▶ [YOUR OBJECTIVE]: Set down exactly the lines below, starting at the one that contains "the out wait" and ending at the one that contains "- ACT: the window exp reads bank 5.", with both of those lines included and nothing else.

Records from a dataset
....................
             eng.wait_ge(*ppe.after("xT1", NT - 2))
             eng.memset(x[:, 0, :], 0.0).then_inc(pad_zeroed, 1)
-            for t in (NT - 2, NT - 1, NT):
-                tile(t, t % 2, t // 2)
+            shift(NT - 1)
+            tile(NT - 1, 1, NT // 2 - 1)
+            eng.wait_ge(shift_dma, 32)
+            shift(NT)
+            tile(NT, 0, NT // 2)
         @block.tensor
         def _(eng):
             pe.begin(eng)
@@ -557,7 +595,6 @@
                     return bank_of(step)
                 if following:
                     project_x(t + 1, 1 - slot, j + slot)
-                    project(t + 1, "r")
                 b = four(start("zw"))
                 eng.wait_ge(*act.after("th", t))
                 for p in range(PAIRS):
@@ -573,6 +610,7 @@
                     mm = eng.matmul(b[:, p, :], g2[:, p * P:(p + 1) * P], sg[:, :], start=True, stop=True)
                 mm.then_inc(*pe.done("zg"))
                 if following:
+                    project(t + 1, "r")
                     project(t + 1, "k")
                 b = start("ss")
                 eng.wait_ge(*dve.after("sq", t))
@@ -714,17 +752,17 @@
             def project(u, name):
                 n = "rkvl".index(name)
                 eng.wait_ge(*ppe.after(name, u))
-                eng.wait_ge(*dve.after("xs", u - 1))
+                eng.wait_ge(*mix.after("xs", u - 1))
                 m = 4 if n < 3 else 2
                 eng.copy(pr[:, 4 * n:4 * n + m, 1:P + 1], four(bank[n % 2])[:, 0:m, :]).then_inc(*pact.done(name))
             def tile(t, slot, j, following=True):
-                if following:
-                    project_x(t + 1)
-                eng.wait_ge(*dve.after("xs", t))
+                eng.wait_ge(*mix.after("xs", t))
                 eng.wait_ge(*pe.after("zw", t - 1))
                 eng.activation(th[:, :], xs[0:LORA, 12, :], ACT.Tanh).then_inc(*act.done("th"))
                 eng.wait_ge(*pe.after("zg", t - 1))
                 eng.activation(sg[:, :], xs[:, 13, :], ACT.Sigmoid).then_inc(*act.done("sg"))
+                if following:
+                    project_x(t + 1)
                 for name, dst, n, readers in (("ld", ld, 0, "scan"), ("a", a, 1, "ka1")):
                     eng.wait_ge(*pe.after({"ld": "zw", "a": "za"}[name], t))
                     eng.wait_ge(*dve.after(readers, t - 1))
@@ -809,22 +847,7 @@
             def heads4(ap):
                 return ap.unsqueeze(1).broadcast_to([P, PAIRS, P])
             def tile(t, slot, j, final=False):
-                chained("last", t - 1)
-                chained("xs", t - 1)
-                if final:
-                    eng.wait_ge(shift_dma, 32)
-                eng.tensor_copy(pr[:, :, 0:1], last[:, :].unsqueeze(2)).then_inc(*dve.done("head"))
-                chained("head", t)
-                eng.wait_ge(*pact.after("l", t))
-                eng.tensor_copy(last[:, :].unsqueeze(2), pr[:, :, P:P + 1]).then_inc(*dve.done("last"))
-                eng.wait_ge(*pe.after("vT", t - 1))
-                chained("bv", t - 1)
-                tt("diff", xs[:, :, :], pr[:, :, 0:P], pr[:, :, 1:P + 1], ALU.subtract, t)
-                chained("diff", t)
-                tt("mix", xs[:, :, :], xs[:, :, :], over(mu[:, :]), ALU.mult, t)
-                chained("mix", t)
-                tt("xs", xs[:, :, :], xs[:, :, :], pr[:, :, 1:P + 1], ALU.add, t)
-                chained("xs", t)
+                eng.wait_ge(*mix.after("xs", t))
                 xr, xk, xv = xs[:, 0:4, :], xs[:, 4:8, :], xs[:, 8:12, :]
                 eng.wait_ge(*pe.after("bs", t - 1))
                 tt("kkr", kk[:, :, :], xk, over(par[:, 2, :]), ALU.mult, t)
....................
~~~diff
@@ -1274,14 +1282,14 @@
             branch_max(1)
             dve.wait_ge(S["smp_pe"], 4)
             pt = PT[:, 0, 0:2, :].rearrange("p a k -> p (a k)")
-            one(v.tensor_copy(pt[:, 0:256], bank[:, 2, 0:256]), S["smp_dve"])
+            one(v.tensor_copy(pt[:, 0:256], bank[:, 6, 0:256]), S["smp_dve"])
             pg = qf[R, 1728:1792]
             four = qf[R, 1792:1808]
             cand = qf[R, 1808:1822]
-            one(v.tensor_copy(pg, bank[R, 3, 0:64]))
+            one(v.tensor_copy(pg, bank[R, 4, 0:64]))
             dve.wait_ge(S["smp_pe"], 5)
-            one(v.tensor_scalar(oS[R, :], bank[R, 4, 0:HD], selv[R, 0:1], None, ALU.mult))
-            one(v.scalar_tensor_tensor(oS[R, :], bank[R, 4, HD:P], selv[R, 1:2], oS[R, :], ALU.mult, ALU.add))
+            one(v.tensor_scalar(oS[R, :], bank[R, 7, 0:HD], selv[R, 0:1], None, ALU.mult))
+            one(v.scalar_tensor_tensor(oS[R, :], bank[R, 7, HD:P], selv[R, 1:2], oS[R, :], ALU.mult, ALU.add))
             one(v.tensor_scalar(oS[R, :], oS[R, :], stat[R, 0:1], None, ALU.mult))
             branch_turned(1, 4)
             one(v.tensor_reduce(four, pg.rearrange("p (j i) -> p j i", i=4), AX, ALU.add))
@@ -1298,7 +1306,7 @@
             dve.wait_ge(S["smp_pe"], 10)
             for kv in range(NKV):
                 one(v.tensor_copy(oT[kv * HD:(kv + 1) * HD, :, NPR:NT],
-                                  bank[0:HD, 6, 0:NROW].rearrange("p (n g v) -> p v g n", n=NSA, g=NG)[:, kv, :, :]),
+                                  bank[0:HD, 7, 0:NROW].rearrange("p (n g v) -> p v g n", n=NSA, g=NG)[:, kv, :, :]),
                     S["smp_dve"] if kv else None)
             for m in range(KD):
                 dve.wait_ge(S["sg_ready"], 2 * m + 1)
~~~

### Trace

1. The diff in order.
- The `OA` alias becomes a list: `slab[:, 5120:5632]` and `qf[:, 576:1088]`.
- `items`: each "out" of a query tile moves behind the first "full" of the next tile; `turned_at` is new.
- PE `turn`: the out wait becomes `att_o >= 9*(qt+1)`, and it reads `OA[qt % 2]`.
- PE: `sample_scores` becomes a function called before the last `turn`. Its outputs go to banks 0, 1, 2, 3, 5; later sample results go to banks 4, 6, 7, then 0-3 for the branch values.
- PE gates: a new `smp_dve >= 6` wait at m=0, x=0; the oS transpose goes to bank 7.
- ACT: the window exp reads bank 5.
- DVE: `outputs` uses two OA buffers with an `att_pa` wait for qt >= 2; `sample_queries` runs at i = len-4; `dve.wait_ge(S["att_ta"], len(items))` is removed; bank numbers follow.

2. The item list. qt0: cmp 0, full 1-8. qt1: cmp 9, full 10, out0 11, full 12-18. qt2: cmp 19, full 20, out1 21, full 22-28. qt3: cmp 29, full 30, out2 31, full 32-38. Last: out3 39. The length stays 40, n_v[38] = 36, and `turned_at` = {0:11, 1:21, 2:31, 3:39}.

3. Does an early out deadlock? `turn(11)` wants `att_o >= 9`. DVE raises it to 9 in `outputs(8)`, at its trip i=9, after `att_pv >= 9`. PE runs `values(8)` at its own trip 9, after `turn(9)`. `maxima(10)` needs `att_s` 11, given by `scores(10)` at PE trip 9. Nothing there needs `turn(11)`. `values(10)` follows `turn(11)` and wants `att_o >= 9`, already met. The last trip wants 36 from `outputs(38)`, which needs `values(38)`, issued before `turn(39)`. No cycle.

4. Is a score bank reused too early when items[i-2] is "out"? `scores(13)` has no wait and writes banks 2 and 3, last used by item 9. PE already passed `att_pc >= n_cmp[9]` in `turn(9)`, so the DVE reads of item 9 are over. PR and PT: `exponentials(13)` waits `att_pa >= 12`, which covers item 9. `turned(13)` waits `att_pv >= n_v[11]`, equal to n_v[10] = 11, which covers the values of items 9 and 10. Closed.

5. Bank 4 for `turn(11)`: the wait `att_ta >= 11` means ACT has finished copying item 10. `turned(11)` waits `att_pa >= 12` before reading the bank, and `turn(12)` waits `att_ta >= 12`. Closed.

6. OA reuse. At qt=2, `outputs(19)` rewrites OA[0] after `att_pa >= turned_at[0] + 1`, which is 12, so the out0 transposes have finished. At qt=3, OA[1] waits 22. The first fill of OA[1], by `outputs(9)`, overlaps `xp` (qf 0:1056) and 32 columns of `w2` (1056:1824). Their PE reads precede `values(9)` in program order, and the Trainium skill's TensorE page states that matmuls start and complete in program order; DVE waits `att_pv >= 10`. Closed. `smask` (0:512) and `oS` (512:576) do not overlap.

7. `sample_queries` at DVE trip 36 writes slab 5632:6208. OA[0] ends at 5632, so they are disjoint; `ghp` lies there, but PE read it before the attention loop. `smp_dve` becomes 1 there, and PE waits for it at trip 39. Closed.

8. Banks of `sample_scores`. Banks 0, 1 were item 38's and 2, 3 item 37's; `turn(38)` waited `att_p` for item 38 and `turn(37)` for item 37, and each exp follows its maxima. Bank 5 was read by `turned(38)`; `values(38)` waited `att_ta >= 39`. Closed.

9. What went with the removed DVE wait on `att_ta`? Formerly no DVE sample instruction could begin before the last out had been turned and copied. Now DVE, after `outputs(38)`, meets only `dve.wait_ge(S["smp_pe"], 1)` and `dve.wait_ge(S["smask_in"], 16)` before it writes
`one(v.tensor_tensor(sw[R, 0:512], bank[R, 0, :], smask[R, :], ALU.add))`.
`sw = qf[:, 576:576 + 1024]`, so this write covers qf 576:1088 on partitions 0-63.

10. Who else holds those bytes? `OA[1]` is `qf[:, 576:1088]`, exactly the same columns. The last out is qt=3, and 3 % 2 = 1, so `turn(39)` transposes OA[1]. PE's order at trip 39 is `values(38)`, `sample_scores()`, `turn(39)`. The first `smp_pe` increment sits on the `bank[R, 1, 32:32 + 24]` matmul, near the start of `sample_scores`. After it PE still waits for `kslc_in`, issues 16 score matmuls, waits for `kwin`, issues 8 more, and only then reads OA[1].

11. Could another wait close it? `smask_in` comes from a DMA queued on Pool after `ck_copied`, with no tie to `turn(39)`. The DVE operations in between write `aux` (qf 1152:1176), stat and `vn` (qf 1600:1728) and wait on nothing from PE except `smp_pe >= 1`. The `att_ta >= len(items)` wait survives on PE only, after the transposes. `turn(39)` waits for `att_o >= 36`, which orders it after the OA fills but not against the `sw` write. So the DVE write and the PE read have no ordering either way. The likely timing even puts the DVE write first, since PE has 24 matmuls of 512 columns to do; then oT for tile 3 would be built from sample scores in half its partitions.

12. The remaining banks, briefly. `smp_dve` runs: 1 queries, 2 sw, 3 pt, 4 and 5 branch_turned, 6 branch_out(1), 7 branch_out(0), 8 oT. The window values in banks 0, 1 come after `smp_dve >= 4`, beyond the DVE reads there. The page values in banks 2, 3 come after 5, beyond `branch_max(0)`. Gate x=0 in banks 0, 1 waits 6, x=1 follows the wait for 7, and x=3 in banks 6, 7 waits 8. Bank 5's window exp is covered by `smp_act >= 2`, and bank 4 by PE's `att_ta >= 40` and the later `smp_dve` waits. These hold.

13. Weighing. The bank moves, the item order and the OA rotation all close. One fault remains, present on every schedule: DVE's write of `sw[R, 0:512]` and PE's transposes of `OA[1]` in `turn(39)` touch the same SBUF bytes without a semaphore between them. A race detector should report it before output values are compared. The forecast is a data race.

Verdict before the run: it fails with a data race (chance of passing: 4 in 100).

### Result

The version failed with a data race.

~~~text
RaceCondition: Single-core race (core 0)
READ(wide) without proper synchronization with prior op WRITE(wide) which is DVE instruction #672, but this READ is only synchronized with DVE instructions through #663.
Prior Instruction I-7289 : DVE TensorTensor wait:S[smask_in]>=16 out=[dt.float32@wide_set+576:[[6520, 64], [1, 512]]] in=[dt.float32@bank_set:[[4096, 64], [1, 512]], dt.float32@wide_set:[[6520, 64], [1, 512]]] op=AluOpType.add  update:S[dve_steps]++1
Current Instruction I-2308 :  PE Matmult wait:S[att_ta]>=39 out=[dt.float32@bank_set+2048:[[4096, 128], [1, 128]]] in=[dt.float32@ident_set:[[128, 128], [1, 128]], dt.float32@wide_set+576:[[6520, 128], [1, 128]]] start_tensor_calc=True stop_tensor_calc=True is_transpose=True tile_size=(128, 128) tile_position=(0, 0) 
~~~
....................
▶ [WRITTEN ANSWER]:
- PE `turn`: the out wait becomes `att_o >= 9*(qt+1)`, and it reads `OA[qt % 2]`.
- PE: `sample_scores` becomes a function called before the last `turn`. Its outputs go to banks 0, 1, 2, 3, 5; later sample results go to banks 4, 6, 7, then 0-3 for the branch values.
- PE gates: a new `smp_dve >= 6` wait at m=0, x=0; the oS transpose goes to bank 7.
- ACT: the window exp reads bank 5.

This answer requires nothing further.